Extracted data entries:

#####

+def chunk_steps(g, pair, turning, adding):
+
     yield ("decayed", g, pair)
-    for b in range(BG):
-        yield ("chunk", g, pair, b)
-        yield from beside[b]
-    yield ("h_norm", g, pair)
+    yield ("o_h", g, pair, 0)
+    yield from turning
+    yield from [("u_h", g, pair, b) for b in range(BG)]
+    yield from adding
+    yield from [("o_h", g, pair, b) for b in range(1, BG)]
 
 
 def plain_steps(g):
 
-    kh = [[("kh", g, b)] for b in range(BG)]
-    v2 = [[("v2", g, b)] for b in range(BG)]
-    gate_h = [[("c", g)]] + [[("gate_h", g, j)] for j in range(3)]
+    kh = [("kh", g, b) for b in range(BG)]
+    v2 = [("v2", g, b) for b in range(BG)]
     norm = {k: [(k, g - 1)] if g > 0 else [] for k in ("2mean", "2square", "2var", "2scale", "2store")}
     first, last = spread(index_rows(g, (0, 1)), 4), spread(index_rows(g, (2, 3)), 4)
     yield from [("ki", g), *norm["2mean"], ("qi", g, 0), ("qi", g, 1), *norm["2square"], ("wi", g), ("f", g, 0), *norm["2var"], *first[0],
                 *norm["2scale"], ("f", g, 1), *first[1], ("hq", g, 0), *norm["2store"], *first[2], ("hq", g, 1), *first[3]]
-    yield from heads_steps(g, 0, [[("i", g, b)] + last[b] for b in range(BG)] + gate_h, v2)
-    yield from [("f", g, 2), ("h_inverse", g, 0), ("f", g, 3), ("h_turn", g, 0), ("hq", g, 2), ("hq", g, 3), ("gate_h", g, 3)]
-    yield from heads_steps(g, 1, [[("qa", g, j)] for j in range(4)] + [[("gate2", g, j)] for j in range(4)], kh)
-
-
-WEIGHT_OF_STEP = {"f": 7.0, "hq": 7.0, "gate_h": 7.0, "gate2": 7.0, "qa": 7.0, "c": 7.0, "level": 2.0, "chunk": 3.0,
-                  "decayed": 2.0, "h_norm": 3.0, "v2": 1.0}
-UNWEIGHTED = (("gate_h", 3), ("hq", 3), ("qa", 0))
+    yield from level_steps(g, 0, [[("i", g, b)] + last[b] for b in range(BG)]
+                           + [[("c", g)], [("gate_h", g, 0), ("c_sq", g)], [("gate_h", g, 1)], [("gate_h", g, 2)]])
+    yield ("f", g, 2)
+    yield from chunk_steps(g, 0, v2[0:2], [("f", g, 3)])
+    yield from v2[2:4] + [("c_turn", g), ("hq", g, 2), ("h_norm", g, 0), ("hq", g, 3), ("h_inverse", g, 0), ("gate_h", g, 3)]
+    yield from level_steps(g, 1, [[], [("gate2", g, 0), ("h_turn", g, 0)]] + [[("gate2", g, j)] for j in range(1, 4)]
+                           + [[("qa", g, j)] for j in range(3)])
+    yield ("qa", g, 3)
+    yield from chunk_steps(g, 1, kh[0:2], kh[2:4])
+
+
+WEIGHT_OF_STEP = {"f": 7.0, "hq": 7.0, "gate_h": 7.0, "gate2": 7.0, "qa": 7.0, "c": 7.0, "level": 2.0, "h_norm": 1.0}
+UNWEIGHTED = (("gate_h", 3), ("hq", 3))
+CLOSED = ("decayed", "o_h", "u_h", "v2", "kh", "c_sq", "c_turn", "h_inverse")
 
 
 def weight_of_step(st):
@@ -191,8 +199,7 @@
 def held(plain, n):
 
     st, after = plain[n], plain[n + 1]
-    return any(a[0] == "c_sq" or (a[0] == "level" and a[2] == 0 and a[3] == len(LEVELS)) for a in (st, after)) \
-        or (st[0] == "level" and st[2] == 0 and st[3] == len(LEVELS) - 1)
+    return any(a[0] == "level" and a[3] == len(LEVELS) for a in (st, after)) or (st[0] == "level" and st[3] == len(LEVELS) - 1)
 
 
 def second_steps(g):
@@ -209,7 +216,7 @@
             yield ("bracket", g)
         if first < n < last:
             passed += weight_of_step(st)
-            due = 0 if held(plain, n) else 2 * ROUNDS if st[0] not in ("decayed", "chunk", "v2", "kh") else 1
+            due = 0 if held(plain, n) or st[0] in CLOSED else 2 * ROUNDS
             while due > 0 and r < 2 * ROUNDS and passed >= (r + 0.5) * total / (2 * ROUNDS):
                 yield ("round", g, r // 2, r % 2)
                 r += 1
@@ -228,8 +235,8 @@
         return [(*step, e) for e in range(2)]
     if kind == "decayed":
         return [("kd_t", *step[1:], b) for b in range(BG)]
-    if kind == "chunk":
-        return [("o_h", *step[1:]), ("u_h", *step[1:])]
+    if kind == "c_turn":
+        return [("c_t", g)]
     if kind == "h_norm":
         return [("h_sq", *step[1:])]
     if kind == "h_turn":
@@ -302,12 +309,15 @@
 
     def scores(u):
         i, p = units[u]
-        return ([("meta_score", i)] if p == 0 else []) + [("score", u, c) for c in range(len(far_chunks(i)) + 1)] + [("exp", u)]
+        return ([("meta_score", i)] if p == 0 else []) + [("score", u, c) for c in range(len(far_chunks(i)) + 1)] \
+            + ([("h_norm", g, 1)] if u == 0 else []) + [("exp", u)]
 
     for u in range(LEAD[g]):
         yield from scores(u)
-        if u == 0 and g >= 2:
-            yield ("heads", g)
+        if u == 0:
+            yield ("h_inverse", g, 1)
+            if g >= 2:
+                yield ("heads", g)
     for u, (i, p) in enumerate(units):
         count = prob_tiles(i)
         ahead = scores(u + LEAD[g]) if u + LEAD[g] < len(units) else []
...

#####

Please copy out every entry word for word.

+def chunk_steps(g, pair, turning, adding):
+
     yield ("decayed", g, pair)
-    for b in range(BG):
-        yield ("chunk", g, pair, b)
-        yield from beside[b]
-    yield ("h_norm", g, pair)
+    yield ("o_h", g, pair, 0)
+    yield from turning
+    yield from [("u_h", g, pair, b) for b in range(BG)]
+    yield from adding
+    yield from [("o_h", g, pair, b) for b in range(1, BG)]
 
 
 def plain_steps(g):
 
-    kh = [[("kh", g, b)] for b in range(BG)]
-    v2 = [[("v2", g, b)] for b in range(BG)]
-    gate_h = [[("c", g)]] + [[("gate_h", g, j)] for j in range(3)]
+    kh = [("kh", g, b) for b in range(BG)]
+    v2 = [("v2", g, b) for b in range(BG)]
     norm = {k: [(k, g - 1)] if g > 0 else [] for k in ("2mean", "2square", "2var", "2scale", "2store")}
     first, last = spread(index_rows(g, (0, 1)), 4), spread(index_rows(g, (2, 3)), 4)
     yield from [("ki", g), *norm["2mean"], ("qi", g, 0), ("qi", g, 1), *norm["2square"], ("wi", g), ("f", g, 0), *norm["2var"], *first[0],
                 *norm["2scale"], ("f", g, 1), *first[1], ("hq", g, 0), *norm["2store"], *first[2], ("hq", g, 1), *first[3]]
-    yield from heads_steps(g, 0, [[("i", g, b)] + last[b] for b in range(BG)] + gate_h, v2)
-    yield from [("f", g, 2), ("h_inverse", g, 0), ("f", g, 3), ("h_turn", g, 0), ("hq", g, 2), ("hq", g, 3), ("gate_h", g, 3)]
-    yield from heads_steps(g, 1, [[("qa", g, j)] for j in range(4)] + [[("gate2", g, j)] for j in range(4)], kh)
-
-
-WEIGHT_OF_STEP = {"f": 7.0, "hq": 7.0, "gate_h": 7.0, "gate2": 7.0, "qa": 7.0, "c": 7.0, "level": 2.0, "chunk": 3.0,
-                  "decayed": 2.0, "h_norm": 3.0, "v2": 1.0}
-UNWEIGHTED = (("gate_h", 3), ("hq", 3), ("qa", 0))
+    yield from level_steps(g, 0, [[("i", g, b)] + last[b] for b in range(BG)]
+                           + [[("c", g)], [("gate_h", g, 0), ("c_sq", g)], [("gate_h", g, 1)], [("gate_h", g, 2)]])
+    yield ("f", g, 2)
+    yield from chunk_steps(g, 0, v2[0:2], [("f", g, 3)])
+    yield from v2[2:4] + [("c_turn", g), ("hq", g, 2), ("h_norm", g, 0), ("hq", g, 3), ("h_inverse", g, 0), ("gate_h", g, 3)]
+    yield from level_steps(g, 1, [[], [("gate2", g, 0), ("h_turn", g, 0)]] + [[("gate2", g, j)] for j in range(1, 4)]
+                           + [[("qa", g, j)] for j in range(3)])
+    yield ("qa", g, 3)
+    yield from chunk_steps(g, 1, kh[0:2], kh[2:4])
+
+
+WEIGHT_OF_STEP = {"f": 7.0, "hq": 7.0, "gate_h": 7.0, "gate2": 7.0, "qa": 7.0, "c": 7.0, "level": 2.0, "h_norm": 1.0}
+UNWEIGHTED = (("gate_h", 3), ("hq", 3))
+CLOSED = ("decayed", "o_h", "u_h", "v2", "kh", "c_sq", "c_turn", "h_inverse")
 
 
 def weight_of_step(st):
@@ -191,8 +199,7 @@
 def held(plain, n):
 
     st, after = plain[n], plain[n + 1]
-    return any(a[0] == "c_sq" or (a[0] == "level" and a[2] == 0 and a[3] == len(LEVELS)) for a in (st, after)) \
-        or (st[0] == "level" and st[2] == 0 and st[3] == len(LEVELS) - 1)
+    return any(a[0] == "level" and a[3] == len(LEVELS) for a in (st, after)) or (st[0] == "level" and st[3] == len(LEVELS) - 1)
 
 
 def second_steps(g):
@@ -209,7 +216,7 @@
             yield ("bracket", g)
         if first < n < last:
             passed += weight_of_step(st)
-            due = 0 if held(plain, n) else 2 * ROUNDS if st[0] not in ("decayed", "chunk", "v2", "kh") else 1
+            due = 0 if held(plain, n) or st[0] in CLOSED else 2 * ROUNDS
             while due > 0 and r < 2 * ROUNDS and passed >= (r + 0.5) * total / (2 * ROUNDS):
                 yield ("round", g, r // 2, r % 2)
                 r += 1
@@ -228,8 +235,8 @@
         return [(*step, e) for e in range(2)]
     if kind == "decayed":
         return [("kd_t", *step[1:], b) for b in range(BG)]
-    if kind == "chunk":
-        return [("o_h", *step[1:]), ("u_h", *step[1:])]
+    if kind == "c_turn":
+        return [("c_t", g)]
     if kind == "h_norm":
         return [("h_sq", *step[1:])]
     if kind == "h_turn":
@@ -302,12 +309,15 @@
 
     def scores(u):
         i, p = units[u]
-        return ([("meta_score", i)] if p == 0 else []) + [("score", u, c) for c in range(len(far_chunks(i)) + 1)] + [("exp", u)]
+        return ([("meta_score", i)] if p == 0 else []) + [("score", u, c) for c in range(len(far_chunks(i)) + 1)] \
+            + ([("h_norm", g, 1)] if u == 0 else []) + [("exp", u)]
 
     for u in range(LEAD[g]):
         yield from scores(u)
-        if u == 0 and g >= 2:
-            yield ("heads", g)
+        if u == 0:
+            yield ("h_inverse", g, 1)
+            if g >= 2:
+                yield ("heads", g)
     for u, (i, p) in enumerate(units):
         count = prob_tiles(i)
         ahead = scores(u + LEAD[g]) if u + LEAD[g] < len(units) else []
...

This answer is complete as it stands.